**TRY IT:**
Send back every record exactly.

########################################

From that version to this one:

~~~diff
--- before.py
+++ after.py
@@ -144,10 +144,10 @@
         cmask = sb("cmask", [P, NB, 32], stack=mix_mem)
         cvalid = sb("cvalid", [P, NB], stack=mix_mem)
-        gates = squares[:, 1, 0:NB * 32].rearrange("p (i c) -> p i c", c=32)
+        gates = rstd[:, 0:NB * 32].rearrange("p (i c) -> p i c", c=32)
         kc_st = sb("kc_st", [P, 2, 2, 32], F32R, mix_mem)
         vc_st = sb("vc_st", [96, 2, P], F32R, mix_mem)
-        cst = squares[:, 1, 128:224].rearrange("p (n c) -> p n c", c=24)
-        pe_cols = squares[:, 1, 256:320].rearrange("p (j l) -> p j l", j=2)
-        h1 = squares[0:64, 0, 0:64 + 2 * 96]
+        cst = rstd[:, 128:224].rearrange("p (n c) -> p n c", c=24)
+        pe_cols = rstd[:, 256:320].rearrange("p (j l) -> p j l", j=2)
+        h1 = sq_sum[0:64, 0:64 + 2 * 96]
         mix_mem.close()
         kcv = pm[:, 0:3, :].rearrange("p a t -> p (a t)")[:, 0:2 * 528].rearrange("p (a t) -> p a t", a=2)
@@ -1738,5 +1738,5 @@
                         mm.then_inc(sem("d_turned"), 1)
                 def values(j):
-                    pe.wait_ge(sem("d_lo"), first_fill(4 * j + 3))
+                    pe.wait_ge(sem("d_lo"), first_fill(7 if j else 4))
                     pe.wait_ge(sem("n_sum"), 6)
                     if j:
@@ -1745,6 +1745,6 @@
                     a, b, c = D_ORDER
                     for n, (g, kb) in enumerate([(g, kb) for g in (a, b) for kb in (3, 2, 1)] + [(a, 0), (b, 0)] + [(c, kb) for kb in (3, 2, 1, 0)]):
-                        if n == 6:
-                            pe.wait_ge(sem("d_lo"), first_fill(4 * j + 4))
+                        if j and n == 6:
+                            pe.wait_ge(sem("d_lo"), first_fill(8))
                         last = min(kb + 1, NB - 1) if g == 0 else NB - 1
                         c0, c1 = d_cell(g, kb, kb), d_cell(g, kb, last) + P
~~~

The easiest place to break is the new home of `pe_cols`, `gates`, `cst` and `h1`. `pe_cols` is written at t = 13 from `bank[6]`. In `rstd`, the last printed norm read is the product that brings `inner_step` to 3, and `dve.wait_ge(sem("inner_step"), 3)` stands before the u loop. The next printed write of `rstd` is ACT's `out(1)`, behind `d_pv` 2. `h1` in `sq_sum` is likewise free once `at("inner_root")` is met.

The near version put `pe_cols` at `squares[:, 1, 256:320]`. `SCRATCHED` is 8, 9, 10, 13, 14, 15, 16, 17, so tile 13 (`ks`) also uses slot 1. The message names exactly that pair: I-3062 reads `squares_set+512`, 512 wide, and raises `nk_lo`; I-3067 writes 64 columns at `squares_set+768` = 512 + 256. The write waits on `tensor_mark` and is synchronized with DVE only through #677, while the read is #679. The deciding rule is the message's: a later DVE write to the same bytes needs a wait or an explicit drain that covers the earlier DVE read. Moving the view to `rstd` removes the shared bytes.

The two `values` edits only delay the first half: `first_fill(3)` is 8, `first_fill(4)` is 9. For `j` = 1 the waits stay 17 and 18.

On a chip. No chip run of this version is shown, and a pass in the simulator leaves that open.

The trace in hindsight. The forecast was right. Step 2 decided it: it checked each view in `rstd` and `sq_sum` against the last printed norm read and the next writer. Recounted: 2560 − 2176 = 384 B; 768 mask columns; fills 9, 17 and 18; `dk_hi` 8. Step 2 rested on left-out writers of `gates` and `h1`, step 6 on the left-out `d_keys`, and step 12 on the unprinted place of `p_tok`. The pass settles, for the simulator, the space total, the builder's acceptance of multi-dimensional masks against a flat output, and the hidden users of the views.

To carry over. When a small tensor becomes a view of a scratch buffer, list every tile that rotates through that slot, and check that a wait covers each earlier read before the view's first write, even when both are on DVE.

########################################

**YOUR RESPONSE:**
From that version to this one:

~~~diff
--- before.py
+++ after.py
@@ -144,10 +144,10 @@
         cmask = sb("cmask", [P, NB, 32], stack=mix_mem)
         cvalid = sb("cvalid", [P, NB], stack=mix_mem)
-        gates = squares[:, 1, 0:NB * 32].rearrange("p (i c) -> p i c", c=32)
+        gates = rstd[:, 0:NB * 32].rearrange("p (i c) -> p i c", c=32)
         kc_st = sb("kc_st", [P, 2, 2, 32], F32R, mix_mem)
         vc_st = sb("vc_st", [96, 2, P], F32R, mix_mem)
-        cst = squares[:, 1, 128:224].rearrange("p (n c) -> p n c", c=24)
-        pe_cols = squares[:, 1, 256:320].rearrange("p (j l) -> p j l", j=2)
-        h1 = squares[0:64, 0, 0:64 + 2 * 96]
+        cst = rstd[:, 128:224].rearrange("p (n c) -> p n c", c=24)
+        pe_cols = rstd[:, 256:320].rearrange("p (j l) -> p j l", j=2)
+        h1 = sq_sum[0:64, 0:64 + 2 * 96]
         mix_mem.close()
         kcv = pm[:, 0:3, :].rearrange("p a t -> p (a t)")[:, 0:2 * 528].rearrange("p (a t) -> p a t", a=2)
@@ -1738,5 +1738,5 @@
                         mm.then_inc(sem("d_turned"), 1)
                 def values(j):
-                    pe.wait_ge(sem("d_lo"), first_fill(4 * j + 3))
+                    pe.wait_ge(sem("d_lo"), first_fill(7 if j else 4))
                     pe.wait_ge(sem("n_sum"), 6)
                     if j:
@@ -1745,6 +1745,6 @@
                     a, b, c = D_ORDER
                     for n, (g, kb) in enumerate([(g, kb) for g in (a, b) for kb in (3, 2, 1)] + [(a, 0), (b, 0)] + [(c, kb) for kb in (3, 2, 1, 0)]):
-                        if n == 6:
-                            pe.wait_ge(sem("d_lo"), first_fill(4 * j + 4))
+                        if j and n == 6:
+                            pe.wait_ge(sem("d_lo"), first_fill(8))
                         last = min(kb + 1, NB - 1) if g == 0 else NB - 1
                         c0, c1 = d_cell(g, kb, kb), d_cell(g, kb, last) + P
~~~

The easiest place to break is the new home of `pe_cols`, `gates`, `cst` and `h1`. `pe_cols` is written at t = 13 from `bank[6]`. In `rstd`, the last printed norm read is the product that brings `inner_step` to 3, and `dve.wait_ge(sem("inner_step"), 3)` stands before the u loop. The next printed write of `rstd` is ACT's `out(1)`, behind `d_pv` 2. `h1` in `sq_sum` is likewise free once `at("inner_root")` is met.

The near version put `pe_cols` at `squares[:, 1, 256:320]`. `SCRATCHED` is 8, 9, 10, 13, 14, 15, 16, 17, so tile 13 (`ks`) also uses slot 1. The message names exactly that pair: I-3062 reads `squares_set+512`, 512 wide, and raises `nk_lo`; I-3067 writes 64 columns at `squares_set+768` = 512 + 256. The write waits on `tensor_mark` and is synchronized with DVE only through #677, while the read is #679. The deciding rule is the message's: a later DVE write to the same bytes needs a wait or an explicit drain that covers the earlier DVE read. Moving the view to `rstd` removes the shared bytes.

The two `values` edits only delay the first half: `first_fill(3)` is 8, `first_fill(4)` is 9. For `j` = 1 the waits stay 17 and 18.

On a chip. No chip run of this version is shown, and a pass in the simulator leaves that open.

The trace in hindsight. The forecast was right. Step 2 decided it: it checked each view in `rstd` and `sq_sum` against the last printed norm read and the next writer. Recounted: 2560 − 2176 = 384 B; 768 mask columns; fills 9, 17 and 18; `dk_hi` 8. Step 2 rested on left-out writers of `gates` and `h1`, step 6 on the left-out `d_keys`, and step 12 on the unprinted place of `p_tok`. The pass settles, for the simulator, the space total, the builder's acceptance of multi-dimensional masks against a flat output, and the hidden users of the views.

To carry over. When a small tensor becomes a view of a scratch buffer, list every tile that rotates through that slot, and check that a wait covers each earlier read before the view's first write, even when both are on DVE.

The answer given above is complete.